**YOUR ASSIGNMENT**
Which lines come from the start of the records through the line that holds "Writer precedes reader."? Write them out word for word.

[Entries taken from a collection]
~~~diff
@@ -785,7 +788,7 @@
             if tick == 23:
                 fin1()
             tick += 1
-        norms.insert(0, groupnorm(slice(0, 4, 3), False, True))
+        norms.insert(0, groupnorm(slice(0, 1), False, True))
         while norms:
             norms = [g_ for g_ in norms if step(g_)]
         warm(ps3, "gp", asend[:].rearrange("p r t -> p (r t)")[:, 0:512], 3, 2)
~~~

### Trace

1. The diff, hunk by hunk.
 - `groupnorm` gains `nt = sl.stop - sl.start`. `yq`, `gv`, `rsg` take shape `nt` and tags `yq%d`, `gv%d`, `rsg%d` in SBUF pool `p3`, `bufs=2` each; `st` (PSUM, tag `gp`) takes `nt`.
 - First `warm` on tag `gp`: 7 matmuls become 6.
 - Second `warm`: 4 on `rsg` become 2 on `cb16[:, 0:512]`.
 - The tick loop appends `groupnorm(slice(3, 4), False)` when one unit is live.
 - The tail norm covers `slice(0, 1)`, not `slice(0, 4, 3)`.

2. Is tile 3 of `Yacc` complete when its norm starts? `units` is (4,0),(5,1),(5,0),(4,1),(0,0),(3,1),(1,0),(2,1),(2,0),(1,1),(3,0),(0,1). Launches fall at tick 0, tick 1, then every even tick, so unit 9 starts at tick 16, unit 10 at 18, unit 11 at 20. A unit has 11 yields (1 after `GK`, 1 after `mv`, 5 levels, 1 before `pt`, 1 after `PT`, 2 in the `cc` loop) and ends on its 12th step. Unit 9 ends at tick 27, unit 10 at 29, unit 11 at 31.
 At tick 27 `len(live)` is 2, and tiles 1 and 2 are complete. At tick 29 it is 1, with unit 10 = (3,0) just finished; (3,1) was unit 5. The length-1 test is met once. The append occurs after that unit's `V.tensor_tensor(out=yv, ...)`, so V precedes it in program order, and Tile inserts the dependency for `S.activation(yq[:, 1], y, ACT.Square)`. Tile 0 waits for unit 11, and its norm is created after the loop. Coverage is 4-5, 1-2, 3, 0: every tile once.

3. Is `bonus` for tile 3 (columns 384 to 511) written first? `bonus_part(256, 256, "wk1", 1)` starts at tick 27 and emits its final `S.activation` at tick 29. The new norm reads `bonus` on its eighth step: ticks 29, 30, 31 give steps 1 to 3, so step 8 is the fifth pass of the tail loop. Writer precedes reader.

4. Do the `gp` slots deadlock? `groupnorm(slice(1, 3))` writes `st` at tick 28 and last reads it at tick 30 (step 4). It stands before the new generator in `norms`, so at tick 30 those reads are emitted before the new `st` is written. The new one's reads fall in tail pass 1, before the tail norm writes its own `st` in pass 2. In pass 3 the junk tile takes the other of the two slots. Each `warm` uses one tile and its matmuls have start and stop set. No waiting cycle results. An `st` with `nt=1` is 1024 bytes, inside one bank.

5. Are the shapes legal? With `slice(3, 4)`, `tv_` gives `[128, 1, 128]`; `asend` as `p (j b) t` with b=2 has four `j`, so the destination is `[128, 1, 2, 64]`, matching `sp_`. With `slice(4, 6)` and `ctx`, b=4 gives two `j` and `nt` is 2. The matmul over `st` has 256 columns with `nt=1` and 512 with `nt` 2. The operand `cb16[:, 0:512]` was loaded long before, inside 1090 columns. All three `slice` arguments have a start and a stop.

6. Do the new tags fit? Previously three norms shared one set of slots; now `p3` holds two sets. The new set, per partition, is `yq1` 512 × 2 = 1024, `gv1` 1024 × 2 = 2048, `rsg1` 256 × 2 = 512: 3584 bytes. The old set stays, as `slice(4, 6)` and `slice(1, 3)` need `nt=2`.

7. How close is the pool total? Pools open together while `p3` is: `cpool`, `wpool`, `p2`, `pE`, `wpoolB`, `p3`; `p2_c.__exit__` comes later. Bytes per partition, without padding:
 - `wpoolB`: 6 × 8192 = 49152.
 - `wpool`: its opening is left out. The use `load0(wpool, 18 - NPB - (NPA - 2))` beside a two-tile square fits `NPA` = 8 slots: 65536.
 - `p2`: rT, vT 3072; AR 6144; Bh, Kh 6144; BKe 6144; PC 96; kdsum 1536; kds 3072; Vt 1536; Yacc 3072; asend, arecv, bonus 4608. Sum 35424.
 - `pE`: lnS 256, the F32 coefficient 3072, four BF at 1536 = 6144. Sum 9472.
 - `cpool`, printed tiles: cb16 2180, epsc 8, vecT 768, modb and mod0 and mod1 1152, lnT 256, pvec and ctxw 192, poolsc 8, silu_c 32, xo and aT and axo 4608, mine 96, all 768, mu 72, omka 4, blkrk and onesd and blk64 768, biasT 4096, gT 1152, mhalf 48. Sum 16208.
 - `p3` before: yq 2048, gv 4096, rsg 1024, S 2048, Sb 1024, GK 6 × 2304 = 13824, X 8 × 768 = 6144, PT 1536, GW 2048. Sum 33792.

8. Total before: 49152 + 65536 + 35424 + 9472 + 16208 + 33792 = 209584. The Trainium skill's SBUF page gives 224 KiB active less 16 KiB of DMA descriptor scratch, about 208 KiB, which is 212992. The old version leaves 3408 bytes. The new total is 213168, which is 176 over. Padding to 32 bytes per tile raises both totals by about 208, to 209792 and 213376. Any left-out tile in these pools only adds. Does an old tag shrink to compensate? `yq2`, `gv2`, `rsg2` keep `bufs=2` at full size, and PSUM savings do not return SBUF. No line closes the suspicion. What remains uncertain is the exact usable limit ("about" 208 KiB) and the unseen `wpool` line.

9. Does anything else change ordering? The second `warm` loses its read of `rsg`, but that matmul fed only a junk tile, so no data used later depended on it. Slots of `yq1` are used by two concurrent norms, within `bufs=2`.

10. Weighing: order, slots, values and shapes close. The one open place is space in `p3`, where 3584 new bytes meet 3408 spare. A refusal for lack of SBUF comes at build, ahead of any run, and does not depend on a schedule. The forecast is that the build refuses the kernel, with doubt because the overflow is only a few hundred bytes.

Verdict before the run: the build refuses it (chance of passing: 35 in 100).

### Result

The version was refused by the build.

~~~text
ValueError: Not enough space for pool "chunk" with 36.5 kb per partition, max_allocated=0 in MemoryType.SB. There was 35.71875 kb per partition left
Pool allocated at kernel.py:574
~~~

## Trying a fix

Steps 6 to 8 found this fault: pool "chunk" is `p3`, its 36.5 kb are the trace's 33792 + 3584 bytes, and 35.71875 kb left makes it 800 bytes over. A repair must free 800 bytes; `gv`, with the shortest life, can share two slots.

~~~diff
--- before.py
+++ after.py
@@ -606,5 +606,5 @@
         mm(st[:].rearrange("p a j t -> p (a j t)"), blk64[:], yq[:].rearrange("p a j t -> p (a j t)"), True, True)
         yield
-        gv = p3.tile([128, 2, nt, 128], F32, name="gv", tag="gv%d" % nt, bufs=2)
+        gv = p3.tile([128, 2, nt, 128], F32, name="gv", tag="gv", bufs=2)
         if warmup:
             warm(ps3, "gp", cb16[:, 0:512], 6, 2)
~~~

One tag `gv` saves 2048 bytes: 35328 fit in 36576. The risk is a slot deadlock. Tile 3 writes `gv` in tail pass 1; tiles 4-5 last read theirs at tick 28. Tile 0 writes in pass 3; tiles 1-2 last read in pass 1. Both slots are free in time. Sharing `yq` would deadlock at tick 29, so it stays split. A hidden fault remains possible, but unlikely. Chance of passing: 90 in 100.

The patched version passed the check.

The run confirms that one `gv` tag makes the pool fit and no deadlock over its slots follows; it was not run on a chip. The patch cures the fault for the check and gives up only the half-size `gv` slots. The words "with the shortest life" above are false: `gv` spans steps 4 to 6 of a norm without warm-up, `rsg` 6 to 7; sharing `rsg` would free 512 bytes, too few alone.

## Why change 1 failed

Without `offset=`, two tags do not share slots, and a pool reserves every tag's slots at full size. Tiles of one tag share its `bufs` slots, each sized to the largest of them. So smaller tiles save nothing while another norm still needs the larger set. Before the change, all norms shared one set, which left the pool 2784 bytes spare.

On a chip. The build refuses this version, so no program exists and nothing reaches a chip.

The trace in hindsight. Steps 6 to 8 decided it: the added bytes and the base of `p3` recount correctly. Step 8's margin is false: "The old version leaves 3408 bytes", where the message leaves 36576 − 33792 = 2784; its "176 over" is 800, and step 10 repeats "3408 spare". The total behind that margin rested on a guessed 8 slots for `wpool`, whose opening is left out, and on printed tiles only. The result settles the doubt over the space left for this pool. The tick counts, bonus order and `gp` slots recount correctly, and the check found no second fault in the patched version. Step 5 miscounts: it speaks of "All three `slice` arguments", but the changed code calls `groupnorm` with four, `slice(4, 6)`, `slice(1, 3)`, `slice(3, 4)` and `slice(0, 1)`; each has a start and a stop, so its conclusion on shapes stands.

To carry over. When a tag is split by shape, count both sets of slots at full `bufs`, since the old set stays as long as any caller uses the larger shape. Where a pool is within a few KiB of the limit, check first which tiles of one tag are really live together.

**FINAL ANSWER**
~~~diff
@@ -785,7 +788,7 @@
             if tick == 23:
                 fin1()
             tick += 1
-        norms.insert(0, groupnorm(slice(0, 4, 3), False, True))
+        norms.insert(0, groupnorm(slice(0, 1), False, True))
         while norms:
             norms = [g_ for g_ in norms if step(g_)]
         warm(ps3, "gp", asend[:].rearrange("p r t -> p (r t)")[:, 0:512], 3, 2)
~~~

### Trace

1. The diff, hunk by hunk.
 - `groupnorm` gains `nt = sl.stop - sl.start`. `yq`, `gv`, `rsg` take shape `nt` and tags `yq%d`, `gv%d`, `rsg%d` in SBUF pool `p3`, `bufs=2` each; `st` (PSUM, tag `gp`) takes `nt`.
 - First `warm` on tag `gp`: 7 matmuls become 6.
 - Second `warm`: 4 on `rsg` become 2 on `cb16[:, 0:512]`.
 - The tick loop appends `groupnorm(slice(3, 4), False)` when one unit is live.
 - The tail norm covers `slice(0, 1)`, not `slice(0, 4, 3)`.

2. Is tile 3 of `Yacc` complete when its norm starts? `units` is (4,0),(5,1),(5,0),(4,1),(0,0),(3,1),(1,0),(2,1),(2,0),(1,1),(3,0),(0,1). Launches fall at tick 0, tick 1, then every even tick, so unit 9 starts at tick 16, unit 10 at 18, unit 11 at 20. A unit has 11 yields (1 after `GK`, 1 after `mv`, 5 levels, 1 before `pt`, 1 after `PT`, 2 in the `cc` loop) and ends on its 12th step. Unit 9 ends at tick 27, unit 10 at 29, unit 11 at 31.
 At tick 27 `len(live)` is 2, and tiles 1 and 2 are complete. At tick 29 it is 1, with unit 10 = (3,0) just finished; (3,1) was unit 5. The length-1 test is met once. The append occurs after that unit's `V.tensor_tensor(out=yv, ...)`, so V precedes it in program order, and Tile inserts the dependency for `S.activation(yq[:, 1], y, ACT.Square)`. Tile 0 waits for unit 11, and its norm is created after the loop. Coverage is 4-5, 1-2, 3, 0: every tile once.

3. Is `bonus` for tile 3 (columns 384 to 511) written first? `bonus_part(256, 256, "wk1", 1)` starts at tick 27 and emits its final `S.activation` at tick 29. The new norm reads `bonus` on its eighth step: ticks 29, 30, 31 give steps 1 to 3, so step 8 is the fifth pass of the tail loop. Writer precedes reader.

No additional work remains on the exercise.